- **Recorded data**

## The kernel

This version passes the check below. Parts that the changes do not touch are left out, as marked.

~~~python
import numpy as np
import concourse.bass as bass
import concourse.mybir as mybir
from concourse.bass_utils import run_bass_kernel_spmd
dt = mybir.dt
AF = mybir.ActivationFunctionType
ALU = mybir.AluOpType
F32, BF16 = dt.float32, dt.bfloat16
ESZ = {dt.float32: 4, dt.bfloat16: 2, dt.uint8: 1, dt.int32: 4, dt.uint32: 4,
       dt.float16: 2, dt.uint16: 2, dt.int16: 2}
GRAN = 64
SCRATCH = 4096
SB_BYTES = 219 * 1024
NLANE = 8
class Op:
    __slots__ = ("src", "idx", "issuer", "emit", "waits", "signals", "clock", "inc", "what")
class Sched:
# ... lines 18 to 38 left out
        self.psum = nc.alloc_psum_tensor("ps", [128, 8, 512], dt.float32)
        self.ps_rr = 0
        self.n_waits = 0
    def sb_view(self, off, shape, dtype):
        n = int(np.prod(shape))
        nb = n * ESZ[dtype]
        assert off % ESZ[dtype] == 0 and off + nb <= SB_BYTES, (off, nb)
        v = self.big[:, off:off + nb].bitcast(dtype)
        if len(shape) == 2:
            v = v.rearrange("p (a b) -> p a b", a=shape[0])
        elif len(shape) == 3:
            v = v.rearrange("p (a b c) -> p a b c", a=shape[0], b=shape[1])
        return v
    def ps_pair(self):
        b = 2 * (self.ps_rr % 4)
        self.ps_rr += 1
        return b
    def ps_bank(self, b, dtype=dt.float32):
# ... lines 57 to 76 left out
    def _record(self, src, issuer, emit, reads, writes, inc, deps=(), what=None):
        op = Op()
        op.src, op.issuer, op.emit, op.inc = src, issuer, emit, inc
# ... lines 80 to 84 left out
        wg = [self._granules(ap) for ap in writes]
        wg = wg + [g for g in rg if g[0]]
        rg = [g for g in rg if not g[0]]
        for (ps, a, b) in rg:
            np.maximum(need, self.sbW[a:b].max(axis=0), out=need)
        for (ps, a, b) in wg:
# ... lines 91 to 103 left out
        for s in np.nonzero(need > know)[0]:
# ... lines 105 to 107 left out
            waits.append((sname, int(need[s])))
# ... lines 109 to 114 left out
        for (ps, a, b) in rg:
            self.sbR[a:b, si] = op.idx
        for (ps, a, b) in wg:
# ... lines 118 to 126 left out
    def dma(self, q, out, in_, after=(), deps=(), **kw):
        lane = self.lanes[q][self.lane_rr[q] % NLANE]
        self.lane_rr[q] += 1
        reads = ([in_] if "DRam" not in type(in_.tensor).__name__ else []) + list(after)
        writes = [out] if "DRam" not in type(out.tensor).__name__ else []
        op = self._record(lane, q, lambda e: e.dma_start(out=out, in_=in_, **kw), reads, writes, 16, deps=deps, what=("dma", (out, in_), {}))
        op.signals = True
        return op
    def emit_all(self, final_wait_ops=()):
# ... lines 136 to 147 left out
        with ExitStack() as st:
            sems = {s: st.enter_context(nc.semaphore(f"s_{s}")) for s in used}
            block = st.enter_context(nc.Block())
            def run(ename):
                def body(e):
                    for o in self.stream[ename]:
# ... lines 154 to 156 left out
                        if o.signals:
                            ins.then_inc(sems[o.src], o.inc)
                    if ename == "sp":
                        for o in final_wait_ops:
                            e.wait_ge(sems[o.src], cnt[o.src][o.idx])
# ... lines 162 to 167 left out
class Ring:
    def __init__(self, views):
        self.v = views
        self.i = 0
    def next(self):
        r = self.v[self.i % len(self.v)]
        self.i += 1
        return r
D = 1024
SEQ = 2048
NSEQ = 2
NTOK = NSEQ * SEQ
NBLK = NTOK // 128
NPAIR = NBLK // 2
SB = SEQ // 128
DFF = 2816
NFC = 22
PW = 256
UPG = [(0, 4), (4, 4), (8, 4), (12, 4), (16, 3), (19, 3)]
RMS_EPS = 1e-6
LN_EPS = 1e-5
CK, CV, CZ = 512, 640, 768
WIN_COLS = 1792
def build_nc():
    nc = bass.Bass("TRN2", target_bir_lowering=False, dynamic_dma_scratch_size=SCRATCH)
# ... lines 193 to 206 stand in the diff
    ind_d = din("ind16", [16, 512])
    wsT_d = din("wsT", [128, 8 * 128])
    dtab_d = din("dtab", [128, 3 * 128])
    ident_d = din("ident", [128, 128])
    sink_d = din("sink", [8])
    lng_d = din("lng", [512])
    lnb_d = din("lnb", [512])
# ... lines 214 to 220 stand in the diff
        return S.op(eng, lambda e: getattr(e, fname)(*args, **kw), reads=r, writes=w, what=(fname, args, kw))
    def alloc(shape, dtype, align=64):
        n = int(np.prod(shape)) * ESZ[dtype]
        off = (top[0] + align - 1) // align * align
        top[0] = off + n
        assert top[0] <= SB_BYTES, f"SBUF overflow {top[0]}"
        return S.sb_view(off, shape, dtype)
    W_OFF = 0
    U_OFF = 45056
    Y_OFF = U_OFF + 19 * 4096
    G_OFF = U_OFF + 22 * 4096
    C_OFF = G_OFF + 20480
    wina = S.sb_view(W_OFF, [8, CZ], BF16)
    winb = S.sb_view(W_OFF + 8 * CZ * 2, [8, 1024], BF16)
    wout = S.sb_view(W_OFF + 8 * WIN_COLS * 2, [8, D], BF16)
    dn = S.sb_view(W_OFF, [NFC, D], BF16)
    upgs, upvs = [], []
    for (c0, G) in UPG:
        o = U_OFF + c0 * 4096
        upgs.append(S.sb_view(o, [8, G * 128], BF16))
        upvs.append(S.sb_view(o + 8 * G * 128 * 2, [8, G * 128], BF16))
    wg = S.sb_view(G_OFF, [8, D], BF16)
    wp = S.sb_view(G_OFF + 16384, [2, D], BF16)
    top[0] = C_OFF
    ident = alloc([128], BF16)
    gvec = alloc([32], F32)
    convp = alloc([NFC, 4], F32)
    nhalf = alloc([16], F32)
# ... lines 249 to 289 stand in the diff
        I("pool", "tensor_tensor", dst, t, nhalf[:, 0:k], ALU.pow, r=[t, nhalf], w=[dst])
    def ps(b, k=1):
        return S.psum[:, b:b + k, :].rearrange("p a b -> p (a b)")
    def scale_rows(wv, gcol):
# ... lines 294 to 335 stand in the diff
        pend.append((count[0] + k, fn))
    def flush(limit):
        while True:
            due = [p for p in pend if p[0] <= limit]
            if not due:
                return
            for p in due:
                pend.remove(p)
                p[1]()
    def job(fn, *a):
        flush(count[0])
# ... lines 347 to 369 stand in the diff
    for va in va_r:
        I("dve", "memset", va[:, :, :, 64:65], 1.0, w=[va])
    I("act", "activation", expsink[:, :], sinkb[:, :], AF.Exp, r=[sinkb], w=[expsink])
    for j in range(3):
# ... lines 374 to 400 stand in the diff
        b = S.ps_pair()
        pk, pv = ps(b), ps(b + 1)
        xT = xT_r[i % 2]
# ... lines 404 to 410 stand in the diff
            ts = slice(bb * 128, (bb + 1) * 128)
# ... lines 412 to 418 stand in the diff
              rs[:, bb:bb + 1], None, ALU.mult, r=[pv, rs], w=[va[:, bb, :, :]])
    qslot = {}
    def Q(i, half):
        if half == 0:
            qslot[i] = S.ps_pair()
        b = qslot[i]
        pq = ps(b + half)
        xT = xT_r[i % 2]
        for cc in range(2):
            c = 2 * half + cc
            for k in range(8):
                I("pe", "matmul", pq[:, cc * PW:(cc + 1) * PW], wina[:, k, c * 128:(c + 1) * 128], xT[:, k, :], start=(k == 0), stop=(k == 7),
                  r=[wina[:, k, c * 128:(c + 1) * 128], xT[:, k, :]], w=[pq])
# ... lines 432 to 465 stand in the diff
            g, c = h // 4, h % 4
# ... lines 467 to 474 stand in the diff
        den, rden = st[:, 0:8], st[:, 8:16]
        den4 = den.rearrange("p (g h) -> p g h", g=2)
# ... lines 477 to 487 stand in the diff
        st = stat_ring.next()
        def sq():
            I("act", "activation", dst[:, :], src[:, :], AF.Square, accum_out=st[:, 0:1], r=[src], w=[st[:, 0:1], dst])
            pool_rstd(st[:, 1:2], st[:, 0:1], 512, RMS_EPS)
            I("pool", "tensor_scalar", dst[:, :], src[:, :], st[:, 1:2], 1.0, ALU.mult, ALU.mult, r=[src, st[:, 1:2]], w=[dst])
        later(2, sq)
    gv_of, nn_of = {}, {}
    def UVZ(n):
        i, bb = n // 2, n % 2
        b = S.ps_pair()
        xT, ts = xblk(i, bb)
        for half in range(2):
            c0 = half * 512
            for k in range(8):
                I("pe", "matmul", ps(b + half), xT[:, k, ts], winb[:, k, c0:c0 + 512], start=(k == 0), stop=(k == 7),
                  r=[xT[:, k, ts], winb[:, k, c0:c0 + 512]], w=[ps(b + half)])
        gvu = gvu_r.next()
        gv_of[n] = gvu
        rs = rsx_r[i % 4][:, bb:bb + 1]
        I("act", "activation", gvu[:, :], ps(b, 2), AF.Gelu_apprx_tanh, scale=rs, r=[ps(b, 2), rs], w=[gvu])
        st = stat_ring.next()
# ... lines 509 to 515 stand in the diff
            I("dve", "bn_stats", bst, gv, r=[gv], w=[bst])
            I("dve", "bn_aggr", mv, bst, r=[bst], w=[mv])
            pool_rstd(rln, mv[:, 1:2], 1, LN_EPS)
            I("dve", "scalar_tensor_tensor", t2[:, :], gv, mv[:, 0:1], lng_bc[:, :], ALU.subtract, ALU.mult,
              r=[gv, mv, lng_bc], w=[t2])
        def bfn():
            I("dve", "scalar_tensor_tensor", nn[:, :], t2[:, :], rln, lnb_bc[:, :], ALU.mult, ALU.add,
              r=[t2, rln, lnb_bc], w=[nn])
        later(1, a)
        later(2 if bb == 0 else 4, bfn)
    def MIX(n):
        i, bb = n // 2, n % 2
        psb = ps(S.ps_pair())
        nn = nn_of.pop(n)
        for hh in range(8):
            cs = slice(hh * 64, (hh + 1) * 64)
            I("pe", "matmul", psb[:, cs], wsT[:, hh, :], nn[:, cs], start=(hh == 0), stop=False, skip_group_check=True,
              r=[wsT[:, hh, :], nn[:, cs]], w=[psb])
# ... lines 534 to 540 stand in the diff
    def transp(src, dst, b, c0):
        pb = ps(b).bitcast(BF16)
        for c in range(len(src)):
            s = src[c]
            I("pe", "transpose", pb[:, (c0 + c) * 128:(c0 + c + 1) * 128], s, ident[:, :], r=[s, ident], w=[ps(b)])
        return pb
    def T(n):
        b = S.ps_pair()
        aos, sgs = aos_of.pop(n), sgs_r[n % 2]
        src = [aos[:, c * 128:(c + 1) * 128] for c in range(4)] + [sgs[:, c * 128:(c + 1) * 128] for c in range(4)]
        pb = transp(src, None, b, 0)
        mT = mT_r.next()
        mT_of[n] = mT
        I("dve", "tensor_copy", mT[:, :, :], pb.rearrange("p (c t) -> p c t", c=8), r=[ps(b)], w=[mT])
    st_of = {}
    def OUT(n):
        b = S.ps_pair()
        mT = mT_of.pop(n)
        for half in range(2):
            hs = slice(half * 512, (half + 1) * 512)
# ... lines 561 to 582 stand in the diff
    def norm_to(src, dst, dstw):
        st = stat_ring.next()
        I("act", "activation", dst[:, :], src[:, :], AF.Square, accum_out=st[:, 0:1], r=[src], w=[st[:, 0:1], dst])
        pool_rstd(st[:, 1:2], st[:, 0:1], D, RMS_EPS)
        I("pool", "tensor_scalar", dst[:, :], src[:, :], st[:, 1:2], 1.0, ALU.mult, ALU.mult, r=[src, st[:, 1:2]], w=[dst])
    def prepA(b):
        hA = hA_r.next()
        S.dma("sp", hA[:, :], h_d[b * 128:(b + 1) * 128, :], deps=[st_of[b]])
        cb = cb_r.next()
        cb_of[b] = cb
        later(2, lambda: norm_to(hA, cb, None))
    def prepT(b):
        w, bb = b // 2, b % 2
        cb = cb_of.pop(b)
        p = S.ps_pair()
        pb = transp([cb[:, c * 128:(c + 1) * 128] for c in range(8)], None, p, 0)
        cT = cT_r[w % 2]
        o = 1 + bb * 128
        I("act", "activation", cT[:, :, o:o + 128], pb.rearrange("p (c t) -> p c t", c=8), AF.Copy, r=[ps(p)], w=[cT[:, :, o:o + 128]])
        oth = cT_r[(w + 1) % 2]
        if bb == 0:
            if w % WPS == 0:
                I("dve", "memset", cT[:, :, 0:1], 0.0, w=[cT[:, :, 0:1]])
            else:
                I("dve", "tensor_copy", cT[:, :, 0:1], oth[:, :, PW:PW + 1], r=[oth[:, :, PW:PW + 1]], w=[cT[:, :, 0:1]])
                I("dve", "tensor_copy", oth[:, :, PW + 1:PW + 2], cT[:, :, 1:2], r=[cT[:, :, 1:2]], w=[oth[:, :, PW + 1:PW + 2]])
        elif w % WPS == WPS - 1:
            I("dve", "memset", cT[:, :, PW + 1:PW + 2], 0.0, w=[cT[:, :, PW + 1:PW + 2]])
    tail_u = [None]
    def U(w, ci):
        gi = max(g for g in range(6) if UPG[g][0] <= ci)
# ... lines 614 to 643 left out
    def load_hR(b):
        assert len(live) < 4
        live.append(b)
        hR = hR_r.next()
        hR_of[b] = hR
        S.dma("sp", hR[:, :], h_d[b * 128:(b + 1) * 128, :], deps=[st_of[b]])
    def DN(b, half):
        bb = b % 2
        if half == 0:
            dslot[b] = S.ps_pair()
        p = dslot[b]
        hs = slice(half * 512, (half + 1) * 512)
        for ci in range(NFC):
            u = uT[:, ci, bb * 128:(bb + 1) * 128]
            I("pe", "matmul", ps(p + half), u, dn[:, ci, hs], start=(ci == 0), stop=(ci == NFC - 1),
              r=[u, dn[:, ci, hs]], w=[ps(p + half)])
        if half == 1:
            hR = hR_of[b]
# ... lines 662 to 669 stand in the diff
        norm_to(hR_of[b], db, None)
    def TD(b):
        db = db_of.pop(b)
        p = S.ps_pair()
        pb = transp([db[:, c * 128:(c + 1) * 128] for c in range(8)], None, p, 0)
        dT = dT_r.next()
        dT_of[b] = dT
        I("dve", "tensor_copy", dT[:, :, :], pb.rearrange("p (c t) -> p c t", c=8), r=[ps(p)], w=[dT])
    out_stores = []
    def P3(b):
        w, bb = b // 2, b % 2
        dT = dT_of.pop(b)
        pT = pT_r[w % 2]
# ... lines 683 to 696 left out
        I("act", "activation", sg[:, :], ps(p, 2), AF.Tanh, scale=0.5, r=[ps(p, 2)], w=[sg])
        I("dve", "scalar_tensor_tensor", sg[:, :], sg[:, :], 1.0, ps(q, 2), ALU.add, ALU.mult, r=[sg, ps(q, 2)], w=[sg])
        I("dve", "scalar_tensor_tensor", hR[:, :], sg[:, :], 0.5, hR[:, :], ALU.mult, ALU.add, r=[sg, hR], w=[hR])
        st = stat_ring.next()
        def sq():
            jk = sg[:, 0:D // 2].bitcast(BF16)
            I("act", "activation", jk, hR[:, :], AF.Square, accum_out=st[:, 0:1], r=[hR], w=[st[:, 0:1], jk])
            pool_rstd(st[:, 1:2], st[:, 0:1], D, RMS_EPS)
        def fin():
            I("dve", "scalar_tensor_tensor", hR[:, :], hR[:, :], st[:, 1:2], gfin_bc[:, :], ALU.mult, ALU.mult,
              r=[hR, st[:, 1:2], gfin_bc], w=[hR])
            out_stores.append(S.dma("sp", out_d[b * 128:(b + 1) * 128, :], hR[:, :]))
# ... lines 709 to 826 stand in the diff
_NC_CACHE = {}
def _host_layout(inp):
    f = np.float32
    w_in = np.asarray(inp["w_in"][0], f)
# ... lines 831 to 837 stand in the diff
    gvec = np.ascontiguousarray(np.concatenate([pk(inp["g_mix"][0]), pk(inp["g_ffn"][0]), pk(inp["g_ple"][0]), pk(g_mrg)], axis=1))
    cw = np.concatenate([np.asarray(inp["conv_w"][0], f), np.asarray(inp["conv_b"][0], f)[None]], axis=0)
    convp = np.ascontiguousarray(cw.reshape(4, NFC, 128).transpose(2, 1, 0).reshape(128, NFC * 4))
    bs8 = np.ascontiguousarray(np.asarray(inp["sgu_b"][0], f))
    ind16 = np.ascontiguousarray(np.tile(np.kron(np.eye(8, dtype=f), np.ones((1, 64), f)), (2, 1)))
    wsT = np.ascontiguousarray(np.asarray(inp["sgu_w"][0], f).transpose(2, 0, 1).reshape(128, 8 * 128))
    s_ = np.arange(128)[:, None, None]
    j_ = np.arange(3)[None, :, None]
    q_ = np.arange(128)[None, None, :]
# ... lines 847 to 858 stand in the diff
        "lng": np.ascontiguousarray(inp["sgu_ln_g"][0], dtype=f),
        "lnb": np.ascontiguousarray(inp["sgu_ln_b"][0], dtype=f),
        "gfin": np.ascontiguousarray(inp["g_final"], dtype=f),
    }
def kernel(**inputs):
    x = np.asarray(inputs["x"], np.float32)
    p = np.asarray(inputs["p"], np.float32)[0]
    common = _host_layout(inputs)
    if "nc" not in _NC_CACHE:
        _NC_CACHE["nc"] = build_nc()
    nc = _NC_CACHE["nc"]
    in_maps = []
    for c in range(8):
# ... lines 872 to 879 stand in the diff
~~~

--

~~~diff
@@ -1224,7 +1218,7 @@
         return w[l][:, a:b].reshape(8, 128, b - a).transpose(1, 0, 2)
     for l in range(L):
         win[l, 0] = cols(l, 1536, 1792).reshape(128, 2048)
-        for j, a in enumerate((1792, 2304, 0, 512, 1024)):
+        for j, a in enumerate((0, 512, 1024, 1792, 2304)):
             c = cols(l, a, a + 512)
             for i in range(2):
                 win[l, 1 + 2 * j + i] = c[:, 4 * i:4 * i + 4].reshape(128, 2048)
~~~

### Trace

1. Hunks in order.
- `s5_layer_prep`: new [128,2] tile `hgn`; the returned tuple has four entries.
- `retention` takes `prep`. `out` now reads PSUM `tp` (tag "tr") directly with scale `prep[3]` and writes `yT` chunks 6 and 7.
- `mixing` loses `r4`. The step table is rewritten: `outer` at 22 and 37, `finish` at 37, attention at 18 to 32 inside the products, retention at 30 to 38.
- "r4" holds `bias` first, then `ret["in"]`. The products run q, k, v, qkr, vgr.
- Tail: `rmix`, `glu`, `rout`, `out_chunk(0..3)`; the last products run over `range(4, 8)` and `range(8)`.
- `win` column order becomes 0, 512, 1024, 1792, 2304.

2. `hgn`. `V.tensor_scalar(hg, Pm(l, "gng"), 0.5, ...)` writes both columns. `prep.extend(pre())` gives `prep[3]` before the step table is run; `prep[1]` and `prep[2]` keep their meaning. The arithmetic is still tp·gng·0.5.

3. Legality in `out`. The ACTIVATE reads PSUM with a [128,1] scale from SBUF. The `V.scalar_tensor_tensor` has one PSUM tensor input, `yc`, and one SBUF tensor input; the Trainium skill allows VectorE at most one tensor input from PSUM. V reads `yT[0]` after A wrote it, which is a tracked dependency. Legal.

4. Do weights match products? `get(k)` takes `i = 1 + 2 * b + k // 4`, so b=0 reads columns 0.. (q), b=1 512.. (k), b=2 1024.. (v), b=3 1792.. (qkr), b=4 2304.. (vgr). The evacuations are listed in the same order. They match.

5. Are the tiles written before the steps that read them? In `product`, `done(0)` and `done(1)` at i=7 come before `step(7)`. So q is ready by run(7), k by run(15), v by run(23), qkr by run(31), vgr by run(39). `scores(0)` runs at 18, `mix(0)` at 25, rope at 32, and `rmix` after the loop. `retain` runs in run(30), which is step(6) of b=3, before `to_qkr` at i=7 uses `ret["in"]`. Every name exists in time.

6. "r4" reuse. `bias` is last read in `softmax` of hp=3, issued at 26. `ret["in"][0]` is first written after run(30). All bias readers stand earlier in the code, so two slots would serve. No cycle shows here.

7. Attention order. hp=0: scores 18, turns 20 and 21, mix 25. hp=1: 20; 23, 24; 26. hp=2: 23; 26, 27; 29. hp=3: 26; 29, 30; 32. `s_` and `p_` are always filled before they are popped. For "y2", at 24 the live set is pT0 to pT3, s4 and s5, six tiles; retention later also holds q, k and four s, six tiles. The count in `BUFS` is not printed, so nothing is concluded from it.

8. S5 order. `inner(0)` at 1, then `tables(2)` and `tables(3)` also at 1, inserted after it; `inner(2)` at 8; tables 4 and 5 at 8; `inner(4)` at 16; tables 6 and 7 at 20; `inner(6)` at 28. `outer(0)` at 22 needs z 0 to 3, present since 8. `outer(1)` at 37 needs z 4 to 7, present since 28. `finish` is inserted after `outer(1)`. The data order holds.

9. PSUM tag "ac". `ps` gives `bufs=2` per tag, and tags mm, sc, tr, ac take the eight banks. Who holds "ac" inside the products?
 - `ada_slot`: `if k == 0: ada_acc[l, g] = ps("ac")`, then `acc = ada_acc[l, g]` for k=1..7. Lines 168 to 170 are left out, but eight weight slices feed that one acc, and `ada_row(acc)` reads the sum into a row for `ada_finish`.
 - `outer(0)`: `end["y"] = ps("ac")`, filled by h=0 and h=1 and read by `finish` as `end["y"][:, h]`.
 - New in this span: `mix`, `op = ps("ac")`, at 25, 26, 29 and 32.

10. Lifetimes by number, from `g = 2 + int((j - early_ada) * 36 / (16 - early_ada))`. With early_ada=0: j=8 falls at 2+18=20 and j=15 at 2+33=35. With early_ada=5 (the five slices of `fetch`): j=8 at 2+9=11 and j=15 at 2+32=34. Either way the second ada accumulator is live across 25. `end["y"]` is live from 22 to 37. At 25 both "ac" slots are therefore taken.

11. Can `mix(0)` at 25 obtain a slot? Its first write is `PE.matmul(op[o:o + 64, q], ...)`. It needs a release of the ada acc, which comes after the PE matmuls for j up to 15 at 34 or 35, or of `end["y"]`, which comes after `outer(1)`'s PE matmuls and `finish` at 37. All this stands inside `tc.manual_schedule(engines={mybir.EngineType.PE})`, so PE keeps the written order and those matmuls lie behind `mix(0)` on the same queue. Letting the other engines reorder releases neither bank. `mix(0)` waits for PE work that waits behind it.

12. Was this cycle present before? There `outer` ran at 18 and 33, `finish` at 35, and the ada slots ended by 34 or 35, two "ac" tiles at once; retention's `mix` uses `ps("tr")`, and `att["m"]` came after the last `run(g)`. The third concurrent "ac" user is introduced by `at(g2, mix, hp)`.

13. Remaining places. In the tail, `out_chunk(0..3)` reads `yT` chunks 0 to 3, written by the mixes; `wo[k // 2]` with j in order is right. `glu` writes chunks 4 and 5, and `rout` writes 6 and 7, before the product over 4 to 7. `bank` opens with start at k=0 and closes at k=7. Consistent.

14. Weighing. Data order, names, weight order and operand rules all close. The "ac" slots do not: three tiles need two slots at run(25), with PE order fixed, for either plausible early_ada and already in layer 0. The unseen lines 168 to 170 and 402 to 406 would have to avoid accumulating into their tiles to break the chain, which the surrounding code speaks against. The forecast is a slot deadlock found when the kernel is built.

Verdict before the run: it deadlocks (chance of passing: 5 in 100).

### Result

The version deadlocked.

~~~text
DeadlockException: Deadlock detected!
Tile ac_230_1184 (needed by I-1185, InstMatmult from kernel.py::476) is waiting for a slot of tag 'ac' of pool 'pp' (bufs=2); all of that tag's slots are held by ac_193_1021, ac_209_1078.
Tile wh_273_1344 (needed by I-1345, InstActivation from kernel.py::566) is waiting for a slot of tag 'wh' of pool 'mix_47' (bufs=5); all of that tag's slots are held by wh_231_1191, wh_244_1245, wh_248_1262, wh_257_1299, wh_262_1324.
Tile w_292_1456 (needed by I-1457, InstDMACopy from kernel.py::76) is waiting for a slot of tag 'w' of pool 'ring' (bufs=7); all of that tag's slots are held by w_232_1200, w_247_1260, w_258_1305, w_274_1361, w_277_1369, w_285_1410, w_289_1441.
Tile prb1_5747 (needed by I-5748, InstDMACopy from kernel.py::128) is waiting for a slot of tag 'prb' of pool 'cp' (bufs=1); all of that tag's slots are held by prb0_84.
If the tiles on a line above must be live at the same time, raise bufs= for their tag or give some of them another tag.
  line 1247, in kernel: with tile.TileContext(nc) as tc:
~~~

- **Activity**
Copy all lines of the records in which the string "InstDMACopy" can be found.

- **Written solution**
Tile w_292_1456 (needed by I-1457, InstDMACopy from kernel.py::76) is waiting for a slot of tag 'w' of pool 'ring' (bufs=7); all of that tag's slots are held by w_232_1200, w_247_1260, w_258_1305, w_274_1361, w_277_1369, w_285_1410, w_289_1441.
Tile prb1_5747 (needed by I-5748, InstDMACopy from kernel.py::128) is waiting for a slot of tag 'prb' of pool 'cp' (bufs=1); all of that tag's slots are held by prb0_84.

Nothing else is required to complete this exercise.